(Stored records)
#####

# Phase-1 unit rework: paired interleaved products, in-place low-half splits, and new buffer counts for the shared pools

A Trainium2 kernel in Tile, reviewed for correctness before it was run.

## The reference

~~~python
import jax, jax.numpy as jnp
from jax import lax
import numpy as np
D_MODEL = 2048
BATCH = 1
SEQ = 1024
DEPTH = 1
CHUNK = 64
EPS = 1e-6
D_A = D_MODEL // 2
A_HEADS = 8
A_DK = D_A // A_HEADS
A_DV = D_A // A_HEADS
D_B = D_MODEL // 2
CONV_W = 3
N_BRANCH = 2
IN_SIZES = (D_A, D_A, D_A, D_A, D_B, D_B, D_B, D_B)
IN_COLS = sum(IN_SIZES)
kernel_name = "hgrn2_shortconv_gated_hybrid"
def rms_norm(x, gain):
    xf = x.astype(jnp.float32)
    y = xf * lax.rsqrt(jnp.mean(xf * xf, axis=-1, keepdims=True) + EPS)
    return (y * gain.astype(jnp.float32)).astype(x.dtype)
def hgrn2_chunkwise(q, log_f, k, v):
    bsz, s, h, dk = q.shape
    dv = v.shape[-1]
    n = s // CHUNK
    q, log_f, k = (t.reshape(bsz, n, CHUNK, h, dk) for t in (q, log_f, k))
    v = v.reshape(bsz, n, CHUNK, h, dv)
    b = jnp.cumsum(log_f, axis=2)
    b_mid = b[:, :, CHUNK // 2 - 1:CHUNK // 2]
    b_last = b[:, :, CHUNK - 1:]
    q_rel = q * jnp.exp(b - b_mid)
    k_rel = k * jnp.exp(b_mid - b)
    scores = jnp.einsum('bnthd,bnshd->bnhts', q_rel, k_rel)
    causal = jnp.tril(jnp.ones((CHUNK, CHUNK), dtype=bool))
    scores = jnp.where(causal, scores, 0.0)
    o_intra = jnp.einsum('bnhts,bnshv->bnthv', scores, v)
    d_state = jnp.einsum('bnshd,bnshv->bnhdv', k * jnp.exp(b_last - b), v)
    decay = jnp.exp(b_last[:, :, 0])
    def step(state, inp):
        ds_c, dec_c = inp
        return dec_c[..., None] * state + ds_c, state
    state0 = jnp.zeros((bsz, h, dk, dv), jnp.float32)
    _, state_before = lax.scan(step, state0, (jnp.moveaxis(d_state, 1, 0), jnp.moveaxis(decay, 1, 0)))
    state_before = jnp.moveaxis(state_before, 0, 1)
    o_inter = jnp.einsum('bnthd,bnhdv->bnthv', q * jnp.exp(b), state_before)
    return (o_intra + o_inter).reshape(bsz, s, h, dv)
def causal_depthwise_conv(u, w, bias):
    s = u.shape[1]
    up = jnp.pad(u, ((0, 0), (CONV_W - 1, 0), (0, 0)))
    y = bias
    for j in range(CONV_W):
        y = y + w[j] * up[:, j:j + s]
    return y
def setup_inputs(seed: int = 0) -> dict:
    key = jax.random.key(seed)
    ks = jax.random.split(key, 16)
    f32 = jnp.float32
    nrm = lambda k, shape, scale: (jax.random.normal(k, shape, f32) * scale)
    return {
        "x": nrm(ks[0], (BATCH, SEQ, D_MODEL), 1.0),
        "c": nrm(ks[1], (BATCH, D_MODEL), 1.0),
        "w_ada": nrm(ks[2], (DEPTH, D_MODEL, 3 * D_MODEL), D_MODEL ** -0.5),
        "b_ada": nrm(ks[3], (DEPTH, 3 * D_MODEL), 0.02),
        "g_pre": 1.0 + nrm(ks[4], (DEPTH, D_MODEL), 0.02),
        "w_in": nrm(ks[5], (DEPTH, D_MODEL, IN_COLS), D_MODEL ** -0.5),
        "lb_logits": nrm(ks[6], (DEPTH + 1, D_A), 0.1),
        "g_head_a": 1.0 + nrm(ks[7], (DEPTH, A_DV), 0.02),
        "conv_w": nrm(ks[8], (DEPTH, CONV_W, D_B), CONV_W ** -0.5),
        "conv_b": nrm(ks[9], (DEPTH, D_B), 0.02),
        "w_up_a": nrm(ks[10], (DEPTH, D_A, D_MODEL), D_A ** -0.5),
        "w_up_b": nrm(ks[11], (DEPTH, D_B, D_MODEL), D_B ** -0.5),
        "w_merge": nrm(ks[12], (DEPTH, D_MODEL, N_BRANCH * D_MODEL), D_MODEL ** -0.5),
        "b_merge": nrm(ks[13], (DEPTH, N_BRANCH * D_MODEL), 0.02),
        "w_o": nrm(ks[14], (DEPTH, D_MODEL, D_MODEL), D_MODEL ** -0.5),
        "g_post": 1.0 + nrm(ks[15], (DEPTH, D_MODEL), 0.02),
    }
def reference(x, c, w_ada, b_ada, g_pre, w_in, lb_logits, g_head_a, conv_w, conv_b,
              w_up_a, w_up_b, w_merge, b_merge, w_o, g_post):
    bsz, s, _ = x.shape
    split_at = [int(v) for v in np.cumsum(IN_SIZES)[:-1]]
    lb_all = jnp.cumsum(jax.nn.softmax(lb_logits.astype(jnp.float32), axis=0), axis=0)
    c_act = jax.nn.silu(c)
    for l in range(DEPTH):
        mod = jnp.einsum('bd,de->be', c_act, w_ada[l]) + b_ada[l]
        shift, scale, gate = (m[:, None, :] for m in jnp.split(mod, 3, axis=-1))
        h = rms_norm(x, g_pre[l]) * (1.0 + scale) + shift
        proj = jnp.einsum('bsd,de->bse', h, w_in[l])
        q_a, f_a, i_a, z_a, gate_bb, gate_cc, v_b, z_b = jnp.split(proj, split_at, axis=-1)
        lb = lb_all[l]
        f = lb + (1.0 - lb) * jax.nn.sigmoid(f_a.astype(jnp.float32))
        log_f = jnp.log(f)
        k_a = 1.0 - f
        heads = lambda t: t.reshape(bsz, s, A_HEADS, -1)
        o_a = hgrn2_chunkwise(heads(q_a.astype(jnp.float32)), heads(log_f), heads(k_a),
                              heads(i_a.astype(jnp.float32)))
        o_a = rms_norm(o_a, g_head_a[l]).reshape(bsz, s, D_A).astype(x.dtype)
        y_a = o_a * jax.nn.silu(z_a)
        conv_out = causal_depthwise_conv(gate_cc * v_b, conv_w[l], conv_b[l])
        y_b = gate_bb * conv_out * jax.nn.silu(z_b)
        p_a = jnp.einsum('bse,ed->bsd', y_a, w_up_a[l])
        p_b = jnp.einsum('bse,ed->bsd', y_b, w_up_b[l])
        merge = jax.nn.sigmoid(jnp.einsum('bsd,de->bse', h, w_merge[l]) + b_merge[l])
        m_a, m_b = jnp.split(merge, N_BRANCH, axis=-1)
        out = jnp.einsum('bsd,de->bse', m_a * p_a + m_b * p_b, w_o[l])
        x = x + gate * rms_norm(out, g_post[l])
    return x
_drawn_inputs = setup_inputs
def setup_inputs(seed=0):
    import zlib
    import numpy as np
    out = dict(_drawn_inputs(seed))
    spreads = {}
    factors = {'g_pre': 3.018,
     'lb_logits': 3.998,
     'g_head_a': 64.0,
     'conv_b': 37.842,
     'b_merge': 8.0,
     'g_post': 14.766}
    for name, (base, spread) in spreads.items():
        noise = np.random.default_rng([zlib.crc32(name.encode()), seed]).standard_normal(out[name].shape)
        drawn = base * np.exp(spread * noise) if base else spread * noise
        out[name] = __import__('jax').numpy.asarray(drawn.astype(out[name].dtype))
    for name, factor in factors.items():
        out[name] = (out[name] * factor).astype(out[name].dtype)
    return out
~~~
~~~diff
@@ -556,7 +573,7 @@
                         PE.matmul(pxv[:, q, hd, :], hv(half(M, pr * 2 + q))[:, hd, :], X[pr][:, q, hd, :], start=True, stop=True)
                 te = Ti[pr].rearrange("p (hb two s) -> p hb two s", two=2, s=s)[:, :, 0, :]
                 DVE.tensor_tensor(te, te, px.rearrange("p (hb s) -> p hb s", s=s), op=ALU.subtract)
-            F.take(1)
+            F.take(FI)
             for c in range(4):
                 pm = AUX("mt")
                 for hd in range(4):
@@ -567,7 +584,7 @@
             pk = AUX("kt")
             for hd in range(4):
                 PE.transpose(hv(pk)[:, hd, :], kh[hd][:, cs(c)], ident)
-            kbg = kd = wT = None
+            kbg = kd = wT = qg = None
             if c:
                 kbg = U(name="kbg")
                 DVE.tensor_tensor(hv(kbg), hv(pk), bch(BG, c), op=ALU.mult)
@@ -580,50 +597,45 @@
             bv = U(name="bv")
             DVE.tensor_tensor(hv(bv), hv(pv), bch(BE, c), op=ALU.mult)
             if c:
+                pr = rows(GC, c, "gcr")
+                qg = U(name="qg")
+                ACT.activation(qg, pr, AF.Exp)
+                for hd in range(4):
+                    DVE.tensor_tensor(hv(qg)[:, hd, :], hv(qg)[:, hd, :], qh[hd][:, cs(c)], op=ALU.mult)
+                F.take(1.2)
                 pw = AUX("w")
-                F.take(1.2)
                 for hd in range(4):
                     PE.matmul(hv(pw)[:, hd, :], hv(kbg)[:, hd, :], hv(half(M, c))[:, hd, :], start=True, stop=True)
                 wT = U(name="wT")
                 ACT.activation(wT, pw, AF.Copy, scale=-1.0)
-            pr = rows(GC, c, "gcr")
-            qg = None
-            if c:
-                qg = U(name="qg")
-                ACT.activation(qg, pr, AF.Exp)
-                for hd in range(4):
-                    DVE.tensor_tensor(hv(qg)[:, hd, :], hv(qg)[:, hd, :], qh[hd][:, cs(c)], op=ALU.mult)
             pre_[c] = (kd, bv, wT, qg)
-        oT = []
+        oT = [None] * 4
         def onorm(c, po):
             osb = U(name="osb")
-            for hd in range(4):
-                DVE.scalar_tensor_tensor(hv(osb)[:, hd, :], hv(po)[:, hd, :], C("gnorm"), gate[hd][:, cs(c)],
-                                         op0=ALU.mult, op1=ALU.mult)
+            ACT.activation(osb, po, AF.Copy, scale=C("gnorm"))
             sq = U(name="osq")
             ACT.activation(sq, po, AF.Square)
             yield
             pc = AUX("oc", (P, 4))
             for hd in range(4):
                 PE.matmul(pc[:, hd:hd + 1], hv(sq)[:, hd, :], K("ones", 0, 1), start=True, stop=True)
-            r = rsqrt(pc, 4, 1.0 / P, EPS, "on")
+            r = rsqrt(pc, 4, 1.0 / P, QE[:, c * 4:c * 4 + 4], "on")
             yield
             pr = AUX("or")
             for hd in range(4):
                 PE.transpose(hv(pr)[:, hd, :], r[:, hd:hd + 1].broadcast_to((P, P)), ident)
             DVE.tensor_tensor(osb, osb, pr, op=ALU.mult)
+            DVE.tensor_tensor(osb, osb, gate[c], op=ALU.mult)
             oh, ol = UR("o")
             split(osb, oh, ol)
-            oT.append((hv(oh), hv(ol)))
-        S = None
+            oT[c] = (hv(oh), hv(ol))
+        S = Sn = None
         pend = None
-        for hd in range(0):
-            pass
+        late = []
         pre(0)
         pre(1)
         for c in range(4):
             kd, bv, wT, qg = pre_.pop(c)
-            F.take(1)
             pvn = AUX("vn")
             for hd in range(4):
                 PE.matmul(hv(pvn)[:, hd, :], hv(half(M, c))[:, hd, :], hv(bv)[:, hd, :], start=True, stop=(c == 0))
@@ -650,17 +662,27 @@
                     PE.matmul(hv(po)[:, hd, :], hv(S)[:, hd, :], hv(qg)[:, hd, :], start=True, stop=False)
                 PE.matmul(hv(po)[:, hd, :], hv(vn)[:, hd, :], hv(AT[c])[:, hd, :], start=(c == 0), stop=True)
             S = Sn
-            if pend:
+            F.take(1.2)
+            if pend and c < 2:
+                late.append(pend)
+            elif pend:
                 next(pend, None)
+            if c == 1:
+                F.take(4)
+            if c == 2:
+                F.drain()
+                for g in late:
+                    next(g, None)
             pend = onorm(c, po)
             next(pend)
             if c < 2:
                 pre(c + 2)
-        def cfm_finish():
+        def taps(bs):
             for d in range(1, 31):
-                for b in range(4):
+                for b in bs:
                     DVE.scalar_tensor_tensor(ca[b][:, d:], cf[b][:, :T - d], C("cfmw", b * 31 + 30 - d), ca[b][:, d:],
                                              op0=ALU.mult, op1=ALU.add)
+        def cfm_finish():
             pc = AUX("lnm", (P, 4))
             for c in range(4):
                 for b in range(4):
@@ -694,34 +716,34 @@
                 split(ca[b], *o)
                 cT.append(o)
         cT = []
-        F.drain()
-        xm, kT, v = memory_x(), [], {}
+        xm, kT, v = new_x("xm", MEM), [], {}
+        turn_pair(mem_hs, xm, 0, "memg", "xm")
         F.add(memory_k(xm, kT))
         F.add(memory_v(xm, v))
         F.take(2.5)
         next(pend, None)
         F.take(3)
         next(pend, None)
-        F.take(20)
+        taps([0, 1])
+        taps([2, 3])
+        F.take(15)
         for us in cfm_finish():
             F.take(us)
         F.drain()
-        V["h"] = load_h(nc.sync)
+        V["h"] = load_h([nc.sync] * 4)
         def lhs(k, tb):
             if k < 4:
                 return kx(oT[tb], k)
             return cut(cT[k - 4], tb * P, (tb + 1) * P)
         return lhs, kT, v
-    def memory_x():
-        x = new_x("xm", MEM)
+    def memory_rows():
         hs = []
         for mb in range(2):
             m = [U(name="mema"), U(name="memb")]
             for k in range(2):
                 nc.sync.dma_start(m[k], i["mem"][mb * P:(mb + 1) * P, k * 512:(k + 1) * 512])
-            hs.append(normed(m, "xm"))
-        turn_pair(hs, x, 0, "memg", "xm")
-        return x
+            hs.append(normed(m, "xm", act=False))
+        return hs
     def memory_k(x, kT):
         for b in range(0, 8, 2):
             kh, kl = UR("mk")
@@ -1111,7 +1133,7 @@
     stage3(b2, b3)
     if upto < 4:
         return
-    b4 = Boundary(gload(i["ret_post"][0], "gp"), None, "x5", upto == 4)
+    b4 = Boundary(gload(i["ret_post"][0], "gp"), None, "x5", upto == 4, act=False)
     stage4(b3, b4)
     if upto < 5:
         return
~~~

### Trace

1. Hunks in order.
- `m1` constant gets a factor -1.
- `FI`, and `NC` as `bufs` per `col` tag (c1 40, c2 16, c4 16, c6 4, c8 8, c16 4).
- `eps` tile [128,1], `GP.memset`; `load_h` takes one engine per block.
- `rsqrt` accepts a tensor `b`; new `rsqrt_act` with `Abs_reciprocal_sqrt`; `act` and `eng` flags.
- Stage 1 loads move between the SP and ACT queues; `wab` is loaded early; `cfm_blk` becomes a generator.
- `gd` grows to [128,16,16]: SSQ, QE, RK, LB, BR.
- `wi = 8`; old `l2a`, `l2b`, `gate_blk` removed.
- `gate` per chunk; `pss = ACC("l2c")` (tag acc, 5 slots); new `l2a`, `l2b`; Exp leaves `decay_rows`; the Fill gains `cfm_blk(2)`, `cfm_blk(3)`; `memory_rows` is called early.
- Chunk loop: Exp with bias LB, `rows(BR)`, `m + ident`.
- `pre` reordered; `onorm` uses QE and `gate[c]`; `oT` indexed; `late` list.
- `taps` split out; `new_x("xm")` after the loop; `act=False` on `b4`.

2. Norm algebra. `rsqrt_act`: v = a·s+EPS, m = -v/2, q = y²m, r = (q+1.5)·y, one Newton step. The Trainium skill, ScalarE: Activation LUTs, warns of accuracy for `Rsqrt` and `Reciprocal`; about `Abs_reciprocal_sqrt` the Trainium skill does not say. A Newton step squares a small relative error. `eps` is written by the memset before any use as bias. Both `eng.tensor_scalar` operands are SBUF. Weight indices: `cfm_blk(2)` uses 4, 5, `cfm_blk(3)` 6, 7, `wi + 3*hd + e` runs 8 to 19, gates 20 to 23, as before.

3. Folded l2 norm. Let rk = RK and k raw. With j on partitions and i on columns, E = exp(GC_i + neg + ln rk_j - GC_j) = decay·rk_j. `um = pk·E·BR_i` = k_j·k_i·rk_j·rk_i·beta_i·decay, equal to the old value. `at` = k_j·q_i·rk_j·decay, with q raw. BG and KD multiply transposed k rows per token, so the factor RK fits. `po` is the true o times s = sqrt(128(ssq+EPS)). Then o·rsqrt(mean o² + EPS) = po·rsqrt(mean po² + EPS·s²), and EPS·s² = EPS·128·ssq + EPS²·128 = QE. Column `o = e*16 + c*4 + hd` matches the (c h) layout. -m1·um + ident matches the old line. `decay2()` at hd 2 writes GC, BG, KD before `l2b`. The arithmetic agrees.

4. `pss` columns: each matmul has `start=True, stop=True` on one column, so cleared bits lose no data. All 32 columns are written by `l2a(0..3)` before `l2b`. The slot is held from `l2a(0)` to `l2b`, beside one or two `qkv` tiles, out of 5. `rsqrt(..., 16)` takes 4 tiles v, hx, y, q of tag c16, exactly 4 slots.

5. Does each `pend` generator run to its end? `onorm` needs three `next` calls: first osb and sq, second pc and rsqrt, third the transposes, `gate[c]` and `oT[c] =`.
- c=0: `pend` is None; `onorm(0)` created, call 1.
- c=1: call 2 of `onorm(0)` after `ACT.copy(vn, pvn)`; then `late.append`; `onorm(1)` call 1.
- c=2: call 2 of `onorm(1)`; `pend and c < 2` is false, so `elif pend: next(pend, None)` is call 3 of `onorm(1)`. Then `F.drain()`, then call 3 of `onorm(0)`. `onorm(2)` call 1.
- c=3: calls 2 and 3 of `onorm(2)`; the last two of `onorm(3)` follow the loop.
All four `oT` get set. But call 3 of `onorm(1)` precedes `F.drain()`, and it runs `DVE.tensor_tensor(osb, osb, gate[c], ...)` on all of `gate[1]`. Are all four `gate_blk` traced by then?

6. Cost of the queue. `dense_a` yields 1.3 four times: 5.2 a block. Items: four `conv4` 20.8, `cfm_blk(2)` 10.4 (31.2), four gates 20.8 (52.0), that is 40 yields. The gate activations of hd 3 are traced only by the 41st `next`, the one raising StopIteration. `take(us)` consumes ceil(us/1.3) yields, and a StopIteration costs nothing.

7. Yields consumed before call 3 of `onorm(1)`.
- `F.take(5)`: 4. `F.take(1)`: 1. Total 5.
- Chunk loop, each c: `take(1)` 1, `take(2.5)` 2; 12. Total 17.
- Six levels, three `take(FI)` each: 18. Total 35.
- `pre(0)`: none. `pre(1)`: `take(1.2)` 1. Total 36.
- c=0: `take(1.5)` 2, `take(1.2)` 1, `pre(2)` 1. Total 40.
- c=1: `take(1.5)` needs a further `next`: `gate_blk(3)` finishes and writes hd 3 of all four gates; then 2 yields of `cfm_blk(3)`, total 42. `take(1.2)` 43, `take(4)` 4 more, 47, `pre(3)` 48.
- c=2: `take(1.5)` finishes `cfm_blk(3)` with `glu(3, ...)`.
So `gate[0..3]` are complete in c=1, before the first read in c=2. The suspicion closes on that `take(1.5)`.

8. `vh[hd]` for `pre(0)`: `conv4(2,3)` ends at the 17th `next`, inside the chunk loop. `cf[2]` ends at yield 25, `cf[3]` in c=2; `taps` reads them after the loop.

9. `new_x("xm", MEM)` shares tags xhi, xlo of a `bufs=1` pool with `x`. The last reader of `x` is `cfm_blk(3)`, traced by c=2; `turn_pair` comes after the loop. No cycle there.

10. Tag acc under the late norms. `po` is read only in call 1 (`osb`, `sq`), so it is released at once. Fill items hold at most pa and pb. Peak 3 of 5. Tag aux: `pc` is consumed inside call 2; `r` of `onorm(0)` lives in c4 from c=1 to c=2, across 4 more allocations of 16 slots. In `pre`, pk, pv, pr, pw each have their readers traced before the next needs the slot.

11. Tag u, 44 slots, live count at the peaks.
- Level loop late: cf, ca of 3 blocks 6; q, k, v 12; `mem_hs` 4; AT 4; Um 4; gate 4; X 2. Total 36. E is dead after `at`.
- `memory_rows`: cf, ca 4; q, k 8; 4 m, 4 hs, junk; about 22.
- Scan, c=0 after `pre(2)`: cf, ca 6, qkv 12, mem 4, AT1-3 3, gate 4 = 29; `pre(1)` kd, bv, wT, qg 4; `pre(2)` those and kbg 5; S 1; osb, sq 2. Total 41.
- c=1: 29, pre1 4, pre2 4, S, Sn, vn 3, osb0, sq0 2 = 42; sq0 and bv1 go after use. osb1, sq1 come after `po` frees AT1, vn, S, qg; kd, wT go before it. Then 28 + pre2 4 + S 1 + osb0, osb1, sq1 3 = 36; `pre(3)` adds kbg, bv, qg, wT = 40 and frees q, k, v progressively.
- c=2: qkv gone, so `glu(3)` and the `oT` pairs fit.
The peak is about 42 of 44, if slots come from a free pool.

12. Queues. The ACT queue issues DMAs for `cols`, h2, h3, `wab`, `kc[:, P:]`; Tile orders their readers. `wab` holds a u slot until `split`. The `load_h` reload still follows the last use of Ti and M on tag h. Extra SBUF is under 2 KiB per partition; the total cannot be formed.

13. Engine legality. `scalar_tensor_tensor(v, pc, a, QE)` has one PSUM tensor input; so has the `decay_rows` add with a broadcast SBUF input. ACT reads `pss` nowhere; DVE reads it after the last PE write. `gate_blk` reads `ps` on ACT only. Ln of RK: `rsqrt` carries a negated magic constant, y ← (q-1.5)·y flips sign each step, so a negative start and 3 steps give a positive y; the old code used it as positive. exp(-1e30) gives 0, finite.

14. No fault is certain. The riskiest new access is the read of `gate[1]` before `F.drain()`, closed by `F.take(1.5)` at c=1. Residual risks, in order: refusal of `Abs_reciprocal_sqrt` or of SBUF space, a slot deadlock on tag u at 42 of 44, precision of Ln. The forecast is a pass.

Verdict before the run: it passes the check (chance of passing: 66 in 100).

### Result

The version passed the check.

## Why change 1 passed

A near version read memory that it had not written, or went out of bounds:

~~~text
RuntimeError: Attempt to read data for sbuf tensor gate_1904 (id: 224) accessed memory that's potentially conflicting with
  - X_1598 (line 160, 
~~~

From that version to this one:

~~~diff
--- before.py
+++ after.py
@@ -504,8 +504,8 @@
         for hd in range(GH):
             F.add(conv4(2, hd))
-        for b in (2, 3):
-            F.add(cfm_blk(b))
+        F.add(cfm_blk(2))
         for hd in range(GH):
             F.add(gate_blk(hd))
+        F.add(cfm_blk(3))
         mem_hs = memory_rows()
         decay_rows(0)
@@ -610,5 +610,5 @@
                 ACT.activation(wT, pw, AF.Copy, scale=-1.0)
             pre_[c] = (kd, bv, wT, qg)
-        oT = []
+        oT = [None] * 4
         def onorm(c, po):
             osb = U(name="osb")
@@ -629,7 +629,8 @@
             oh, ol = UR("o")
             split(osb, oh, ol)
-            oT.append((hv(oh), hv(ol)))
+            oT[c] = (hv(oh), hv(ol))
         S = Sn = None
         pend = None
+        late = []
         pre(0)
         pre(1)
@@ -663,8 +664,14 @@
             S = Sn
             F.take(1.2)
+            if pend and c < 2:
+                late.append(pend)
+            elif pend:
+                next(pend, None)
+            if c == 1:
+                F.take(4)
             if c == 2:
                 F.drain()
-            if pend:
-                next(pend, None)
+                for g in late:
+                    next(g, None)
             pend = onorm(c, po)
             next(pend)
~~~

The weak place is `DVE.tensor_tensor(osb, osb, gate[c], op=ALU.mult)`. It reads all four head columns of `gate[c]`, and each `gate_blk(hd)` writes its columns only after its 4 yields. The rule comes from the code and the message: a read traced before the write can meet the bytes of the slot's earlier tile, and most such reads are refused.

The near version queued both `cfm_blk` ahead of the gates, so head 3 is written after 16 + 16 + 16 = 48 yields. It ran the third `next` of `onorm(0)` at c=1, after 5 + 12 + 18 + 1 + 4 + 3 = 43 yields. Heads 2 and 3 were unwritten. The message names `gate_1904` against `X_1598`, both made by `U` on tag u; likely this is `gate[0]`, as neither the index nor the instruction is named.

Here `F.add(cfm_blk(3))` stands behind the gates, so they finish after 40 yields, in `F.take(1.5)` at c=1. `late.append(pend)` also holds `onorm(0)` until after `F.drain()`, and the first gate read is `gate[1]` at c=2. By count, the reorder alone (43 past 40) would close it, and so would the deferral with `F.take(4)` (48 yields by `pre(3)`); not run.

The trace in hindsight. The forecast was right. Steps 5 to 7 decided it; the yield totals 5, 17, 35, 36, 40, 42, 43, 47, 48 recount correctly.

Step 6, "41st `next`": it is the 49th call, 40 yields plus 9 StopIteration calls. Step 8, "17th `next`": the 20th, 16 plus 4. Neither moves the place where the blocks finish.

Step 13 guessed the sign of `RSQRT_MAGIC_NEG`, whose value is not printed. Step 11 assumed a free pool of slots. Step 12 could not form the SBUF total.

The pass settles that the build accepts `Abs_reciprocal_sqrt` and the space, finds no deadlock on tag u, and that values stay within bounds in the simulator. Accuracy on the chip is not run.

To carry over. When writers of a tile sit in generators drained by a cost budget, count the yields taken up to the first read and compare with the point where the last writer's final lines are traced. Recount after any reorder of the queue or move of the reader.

#####

▶ **EXERCISE DESCRIPTION**
Above are the records; from them, give again exactly the lines from the one containing "- c=1: 29, pre1" to the one containing "The peak is", both lines included, and nothing more.

▶ **YOUR RESPONSE**
- c=1: 29, pre1 4, pre2 4, S, Sn, vn 3, osb0, sq0 2 = 42; sq0 and bv1 go after use. osb1, sq1 come after `po` frees AT1, vn, S, qg; kd, wT go before it. Then 28 + pre2 4 + S 1 + osb0, osb1, sq1 3 = 36; `pre(3)` adds kbg, bv, qg, wT = 40 and frees q, k, v progressively.
- c=2: qkv gone, so `glu(3)` and the `oT` pairs fit.
The peak is about 42 of 44, if slots come from a free pool.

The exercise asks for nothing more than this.